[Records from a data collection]
_____
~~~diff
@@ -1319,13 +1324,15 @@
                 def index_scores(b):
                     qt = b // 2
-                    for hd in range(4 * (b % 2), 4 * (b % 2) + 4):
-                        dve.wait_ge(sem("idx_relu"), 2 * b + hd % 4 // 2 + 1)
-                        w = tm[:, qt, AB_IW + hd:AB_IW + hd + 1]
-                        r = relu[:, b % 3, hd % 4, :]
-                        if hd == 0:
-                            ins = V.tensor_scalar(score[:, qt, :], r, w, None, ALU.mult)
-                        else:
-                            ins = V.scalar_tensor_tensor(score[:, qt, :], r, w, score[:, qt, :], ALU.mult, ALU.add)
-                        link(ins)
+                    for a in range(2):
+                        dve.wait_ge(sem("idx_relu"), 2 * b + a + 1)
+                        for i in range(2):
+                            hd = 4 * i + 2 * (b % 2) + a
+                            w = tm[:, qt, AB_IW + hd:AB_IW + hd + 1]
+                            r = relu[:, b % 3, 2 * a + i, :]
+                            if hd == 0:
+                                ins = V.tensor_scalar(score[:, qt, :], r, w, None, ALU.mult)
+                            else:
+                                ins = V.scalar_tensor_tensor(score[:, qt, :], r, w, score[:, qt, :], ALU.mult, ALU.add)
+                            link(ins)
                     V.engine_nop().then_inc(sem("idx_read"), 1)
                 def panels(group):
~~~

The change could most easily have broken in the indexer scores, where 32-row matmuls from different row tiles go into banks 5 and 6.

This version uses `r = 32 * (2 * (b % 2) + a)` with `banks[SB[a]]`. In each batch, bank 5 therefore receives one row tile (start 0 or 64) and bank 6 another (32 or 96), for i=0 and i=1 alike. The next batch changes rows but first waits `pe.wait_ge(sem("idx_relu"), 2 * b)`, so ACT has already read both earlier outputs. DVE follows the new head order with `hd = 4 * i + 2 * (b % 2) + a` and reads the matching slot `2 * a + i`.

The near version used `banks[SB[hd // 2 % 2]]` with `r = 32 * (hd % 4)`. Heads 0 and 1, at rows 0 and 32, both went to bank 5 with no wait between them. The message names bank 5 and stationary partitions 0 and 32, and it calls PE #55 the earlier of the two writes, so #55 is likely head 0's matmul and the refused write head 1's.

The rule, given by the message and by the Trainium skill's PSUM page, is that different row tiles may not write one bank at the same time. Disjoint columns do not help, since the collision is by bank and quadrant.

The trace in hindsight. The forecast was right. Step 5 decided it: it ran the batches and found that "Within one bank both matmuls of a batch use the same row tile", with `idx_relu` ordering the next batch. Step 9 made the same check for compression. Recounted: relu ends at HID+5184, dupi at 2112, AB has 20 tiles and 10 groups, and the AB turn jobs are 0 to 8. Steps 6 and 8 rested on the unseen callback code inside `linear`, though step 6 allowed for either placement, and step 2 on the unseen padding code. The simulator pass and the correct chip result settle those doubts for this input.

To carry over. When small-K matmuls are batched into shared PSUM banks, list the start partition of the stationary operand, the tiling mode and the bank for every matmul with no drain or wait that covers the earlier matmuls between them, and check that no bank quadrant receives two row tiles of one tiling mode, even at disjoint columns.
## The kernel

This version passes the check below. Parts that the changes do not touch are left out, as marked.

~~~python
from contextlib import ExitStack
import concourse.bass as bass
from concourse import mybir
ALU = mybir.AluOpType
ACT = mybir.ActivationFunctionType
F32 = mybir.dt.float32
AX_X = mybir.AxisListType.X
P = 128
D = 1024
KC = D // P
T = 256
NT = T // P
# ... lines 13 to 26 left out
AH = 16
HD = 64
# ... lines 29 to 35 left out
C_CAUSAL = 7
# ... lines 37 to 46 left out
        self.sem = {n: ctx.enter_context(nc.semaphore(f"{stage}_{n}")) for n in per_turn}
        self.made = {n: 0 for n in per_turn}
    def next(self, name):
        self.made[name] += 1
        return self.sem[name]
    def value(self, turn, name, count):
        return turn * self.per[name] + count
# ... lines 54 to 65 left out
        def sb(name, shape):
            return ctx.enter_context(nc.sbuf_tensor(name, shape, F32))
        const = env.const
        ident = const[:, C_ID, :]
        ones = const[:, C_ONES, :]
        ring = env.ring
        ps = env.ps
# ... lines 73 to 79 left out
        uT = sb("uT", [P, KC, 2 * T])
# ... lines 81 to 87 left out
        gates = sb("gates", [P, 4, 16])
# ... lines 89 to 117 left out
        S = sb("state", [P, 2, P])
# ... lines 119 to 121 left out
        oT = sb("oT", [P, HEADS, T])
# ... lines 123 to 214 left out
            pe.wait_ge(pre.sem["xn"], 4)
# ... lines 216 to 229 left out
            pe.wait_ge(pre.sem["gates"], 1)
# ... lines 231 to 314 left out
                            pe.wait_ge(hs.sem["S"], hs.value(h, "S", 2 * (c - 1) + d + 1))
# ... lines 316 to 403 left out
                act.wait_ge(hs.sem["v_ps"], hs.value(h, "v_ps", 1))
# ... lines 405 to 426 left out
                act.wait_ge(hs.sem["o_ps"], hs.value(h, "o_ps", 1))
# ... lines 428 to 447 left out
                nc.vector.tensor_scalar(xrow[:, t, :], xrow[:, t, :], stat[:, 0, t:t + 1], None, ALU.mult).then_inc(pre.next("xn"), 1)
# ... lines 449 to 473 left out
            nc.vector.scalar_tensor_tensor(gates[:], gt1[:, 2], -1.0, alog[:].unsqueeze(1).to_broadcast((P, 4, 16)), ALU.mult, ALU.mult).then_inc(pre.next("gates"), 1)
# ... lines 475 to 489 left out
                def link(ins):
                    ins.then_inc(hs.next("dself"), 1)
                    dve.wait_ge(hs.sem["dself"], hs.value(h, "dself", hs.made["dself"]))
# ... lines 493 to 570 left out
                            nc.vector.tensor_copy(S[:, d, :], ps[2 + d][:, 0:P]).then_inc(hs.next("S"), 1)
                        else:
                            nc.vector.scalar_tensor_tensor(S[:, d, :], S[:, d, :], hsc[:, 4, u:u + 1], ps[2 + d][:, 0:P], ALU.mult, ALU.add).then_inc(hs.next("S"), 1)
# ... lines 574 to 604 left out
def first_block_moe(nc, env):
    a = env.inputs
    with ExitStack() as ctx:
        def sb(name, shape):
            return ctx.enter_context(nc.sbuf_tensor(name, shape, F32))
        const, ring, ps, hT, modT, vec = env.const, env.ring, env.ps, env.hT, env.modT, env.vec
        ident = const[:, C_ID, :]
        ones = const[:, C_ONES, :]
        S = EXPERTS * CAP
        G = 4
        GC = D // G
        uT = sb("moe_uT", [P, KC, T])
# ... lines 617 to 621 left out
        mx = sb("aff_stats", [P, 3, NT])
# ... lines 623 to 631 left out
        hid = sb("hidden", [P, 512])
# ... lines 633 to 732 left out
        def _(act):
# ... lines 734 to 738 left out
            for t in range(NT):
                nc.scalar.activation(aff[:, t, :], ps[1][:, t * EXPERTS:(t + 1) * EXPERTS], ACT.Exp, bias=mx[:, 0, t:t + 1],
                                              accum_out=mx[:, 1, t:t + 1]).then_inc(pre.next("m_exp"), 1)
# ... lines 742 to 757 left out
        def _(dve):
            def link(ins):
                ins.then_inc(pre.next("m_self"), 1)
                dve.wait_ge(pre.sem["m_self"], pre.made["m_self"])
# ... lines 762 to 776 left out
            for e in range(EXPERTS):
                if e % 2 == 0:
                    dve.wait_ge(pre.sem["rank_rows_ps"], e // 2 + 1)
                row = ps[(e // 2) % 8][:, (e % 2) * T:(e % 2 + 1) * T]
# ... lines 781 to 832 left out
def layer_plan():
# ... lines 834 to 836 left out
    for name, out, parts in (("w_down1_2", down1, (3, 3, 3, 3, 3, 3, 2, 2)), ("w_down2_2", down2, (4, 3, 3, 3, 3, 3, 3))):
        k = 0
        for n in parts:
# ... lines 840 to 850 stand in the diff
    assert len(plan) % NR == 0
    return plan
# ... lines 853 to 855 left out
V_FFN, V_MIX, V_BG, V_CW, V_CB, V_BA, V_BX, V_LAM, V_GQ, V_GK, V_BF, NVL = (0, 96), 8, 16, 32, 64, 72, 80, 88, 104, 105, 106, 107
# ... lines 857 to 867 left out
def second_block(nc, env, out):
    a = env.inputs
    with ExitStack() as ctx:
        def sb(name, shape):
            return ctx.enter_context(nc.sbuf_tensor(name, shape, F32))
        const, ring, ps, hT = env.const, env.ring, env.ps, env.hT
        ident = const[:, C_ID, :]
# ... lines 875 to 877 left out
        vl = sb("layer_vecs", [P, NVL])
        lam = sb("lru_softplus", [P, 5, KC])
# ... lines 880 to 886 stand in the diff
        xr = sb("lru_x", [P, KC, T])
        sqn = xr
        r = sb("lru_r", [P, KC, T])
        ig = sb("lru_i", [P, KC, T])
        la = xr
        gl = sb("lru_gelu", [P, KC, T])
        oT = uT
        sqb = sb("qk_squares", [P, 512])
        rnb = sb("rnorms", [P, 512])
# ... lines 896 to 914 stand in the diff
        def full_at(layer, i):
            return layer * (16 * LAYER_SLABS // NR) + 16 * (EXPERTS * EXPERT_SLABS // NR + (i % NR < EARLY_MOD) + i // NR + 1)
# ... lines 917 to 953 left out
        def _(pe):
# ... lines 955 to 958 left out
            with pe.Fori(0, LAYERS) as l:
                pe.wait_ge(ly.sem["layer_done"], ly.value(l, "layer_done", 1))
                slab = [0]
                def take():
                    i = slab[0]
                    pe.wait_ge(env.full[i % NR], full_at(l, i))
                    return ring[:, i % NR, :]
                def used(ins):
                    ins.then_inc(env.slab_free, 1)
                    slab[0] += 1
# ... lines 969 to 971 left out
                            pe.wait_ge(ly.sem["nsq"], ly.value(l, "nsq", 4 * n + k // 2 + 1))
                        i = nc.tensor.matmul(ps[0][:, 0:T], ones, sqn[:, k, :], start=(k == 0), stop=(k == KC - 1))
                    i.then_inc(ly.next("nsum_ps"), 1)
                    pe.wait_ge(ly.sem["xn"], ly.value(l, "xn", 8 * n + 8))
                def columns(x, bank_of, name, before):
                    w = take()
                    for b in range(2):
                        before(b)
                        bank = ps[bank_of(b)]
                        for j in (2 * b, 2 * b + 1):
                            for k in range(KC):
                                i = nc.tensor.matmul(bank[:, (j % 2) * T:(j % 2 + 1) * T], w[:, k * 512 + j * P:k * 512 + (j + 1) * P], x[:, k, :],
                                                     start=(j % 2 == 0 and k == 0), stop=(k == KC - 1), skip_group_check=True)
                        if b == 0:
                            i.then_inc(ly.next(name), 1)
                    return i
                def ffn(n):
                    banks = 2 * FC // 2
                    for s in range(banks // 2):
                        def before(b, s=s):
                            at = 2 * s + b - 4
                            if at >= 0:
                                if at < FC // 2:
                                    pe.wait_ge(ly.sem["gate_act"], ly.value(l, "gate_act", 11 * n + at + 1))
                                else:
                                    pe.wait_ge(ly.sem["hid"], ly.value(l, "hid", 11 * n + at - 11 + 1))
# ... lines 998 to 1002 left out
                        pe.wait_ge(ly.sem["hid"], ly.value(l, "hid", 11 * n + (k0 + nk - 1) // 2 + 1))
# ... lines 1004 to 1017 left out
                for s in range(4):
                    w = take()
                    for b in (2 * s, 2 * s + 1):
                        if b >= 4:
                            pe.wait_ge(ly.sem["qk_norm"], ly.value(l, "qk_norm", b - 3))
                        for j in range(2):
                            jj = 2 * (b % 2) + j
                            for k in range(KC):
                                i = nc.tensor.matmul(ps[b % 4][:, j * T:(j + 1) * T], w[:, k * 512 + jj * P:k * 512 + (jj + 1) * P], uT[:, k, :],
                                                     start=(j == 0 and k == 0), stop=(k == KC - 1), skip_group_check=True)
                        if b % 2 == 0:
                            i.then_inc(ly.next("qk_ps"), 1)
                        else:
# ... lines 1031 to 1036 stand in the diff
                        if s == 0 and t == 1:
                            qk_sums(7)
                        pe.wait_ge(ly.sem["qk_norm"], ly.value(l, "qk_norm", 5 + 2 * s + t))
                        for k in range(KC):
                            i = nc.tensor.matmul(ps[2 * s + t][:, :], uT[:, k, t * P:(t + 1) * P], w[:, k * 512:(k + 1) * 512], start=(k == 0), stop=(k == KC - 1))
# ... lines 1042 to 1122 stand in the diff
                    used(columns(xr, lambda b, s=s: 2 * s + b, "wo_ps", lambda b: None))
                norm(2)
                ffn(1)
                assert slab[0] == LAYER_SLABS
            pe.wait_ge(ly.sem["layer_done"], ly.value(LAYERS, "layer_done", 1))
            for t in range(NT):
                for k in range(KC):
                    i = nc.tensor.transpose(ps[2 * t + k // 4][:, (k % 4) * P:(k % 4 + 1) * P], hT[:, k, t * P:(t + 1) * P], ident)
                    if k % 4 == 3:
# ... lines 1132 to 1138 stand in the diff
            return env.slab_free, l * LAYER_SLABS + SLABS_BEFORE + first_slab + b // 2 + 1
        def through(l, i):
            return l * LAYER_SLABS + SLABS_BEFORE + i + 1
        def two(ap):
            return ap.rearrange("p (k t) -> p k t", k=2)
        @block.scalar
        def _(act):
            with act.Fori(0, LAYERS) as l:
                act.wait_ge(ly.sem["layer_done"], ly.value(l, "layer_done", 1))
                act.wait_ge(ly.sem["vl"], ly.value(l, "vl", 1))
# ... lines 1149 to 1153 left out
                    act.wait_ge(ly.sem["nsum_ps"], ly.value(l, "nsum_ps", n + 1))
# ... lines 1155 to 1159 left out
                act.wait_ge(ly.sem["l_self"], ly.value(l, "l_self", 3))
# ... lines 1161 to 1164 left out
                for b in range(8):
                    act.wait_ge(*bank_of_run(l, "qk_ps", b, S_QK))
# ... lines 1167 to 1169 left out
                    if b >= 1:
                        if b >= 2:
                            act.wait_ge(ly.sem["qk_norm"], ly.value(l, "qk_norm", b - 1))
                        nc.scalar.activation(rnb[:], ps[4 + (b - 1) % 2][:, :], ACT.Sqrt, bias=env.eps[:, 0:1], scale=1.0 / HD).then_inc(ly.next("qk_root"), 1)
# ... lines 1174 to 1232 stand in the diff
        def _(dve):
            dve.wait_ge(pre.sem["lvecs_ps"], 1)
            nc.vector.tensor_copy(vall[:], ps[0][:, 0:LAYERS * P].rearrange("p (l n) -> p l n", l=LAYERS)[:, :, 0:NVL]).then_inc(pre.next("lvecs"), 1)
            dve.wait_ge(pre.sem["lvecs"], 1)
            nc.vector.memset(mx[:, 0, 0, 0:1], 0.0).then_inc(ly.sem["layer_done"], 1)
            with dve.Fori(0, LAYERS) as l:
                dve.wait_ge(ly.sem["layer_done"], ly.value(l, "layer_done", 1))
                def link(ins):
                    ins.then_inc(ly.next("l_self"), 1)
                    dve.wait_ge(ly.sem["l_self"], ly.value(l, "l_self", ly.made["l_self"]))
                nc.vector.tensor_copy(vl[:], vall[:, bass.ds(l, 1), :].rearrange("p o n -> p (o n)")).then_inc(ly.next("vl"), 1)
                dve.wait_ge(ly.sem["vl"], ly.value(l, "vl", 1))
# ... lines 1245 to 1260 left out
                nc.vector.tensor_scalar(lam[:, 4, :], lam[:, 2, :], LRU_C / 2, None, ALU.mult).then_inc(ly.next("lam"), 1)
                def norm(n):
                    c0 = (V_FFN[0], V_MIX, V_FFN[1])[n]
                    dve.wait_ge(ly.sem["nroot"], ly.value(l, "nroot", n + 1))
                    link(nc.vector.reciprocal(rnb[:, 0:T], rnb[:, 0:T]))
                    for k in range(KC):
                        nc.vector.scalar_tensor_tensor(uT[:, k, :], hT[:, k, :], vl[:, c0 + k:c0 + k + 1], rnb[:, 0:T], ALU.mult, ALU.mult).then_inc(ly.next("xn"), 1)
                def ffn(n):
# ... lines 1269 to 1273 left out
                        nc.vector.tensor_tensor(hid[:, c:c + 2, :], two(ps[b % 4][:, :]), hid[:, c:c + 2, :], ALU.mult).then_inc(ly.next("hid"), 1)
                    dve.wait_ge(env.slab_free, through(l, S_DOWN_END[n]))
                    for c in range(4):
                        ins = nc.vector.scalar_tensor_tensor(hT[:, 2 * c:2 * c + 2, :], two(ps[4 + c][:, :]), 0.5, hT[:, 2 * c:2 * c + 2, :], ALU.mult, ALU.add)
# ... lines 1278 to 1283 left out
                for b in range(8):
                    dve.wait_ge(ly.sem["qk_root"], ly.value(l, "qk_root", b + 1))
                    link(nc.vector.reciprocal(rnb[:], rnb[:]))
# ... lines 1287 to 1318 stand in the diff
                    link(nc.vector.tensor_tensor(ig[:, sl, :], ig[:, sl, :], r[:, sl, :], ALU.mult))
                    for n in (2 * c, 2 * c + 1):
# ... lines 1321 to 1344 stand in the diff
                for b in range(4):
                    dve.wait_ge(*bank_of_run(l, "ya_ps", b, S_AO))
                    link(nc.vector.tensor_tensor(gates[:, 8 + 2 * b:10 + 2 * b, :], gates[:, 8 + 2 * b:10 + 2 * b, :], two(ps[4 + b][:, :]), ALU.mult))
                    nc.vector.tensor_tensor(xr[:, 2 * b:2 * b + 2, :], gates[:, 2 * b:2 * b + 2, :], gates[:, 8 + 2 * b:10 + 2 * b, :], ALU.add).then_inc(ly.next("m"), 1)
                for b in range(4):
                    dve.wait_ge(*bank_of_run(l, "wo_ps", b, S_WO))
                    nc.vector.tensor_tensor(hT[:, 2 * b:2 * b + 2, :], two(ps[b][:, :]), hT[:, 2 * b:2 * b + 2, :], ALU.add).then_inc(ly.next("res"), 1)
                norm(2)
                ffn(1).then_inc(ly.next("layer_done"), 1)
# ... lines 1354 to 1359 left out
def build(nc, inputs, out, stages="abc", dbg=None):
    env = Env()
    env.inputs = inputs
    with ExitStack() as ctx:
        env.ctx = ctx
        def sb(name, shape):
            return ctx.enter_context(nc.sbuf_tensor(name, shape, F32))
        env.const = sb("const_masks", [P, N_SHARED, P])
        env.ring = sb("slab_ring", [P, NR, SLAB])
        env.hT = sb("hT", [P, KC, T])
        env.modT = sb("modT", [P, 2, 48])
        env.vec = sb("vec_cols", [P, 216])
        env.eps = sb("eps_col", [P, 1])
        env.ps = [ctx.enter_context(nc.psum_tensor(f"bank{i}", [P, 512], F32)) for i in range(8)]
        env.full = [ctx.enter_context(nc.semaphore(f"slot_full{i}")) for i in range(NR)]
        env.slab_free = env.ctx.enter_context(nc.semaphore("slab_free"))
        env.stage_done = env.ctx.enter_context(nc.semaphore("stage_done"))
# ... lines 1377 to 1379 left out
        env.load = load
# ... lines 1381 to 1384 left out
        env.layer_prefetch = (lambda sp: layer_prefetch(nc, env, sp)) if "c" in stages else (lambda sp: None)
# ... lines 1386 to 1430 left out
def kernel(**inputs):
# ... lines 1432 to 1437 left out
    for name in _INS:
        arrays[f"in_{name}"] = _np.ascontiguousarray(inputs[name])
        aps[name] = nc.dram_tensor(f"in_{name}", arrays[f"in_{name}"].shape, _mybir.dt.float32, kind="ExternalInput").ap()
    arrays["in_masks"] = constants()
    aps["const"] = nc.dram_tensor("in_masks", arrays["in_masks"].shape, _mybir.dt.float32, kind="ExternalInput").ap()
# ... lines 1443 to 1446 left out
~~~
_____
◆ WHAT TO WORK ON
Copy the lines of the data above exactly as written, beginning with the line containing "This version uses" and ending with the line containing "F32 = mybir.dt.float32", and leave out all other lines.

◆ TASK RESPONSE
This version uses `r = 32 * (2 * (b % 2) + a)` with `banks[SB[a]]`. In each batch, bank 5 therefore receives one row tile (start 0 or 64) and bank 6 another (32 or 96), for i=0 and i=1 alike. The next batch changes rows but first waits `pe.wait_ge(sem("idx_relu"), 2 * b)`, so ACT has already read both earlier outputs. DVE follows the new head order with `hd = 4 * i + 2 * (b % 2) + a` and reads the matching slot `2 * a + i`.

The near version used `banks[SB[hd // 2 % 2]]` with `r = 32 * (hd % 4)`. Heads 0 and 1, at rows 0 and 32, both went to bank 5 with no wait between them. The message names bank 5 and stationary partitions 0 and 32, and it calls PE #55 the earlier of the two writes, so #55 is likely head 0's matmul and the refused write head 1's.

The rule, given by the message and by the Trainium skill's PSUM page, is that different row tiles may not write one bank at the same time. Disjoint columns do not help, since the collision is by bank and quadrant.

The trace in hindsight. The forecast was right. Step 5 decided it: it ran the batches and found that "Within one bank both matmuls of a batch use the same row tile", with `idx_relu` ordering the next batch. Step 9 made the same check for compression. Recounted: relu ends at HID+5184, dupi at 2112, AB has 20 tiles and 10 groups, and the AB turn jobs are 0 to 8. Steps 6 and 8 rested on the unseen callback code inside `linear`, though step 6 allowed for either placement, and step 2 on the unseen padding code. The simulator pass and the correct chip result settle those doubts for this input.

To carry over. When small-K matmuls are batched into shared PSUM banks, list the start partition of the stationary operand, the tiling mode and the bank for every matmul with no drain or wait that covers the earlier matmuls between them, and check that no bank quadrant receives two row tiles of one tiling mode, even at disjoint columns.
## The kernel

This version passes the check below. Parts that the changes do not touch are left out, as marked.

~~~python
from contextlib import ExitStack
import concourse.bass as bass
from concourse import mybir
ALU = mybir.AluOpType
ACT = mybir.ActivationFunctionType
F32 = mybir.dt.float32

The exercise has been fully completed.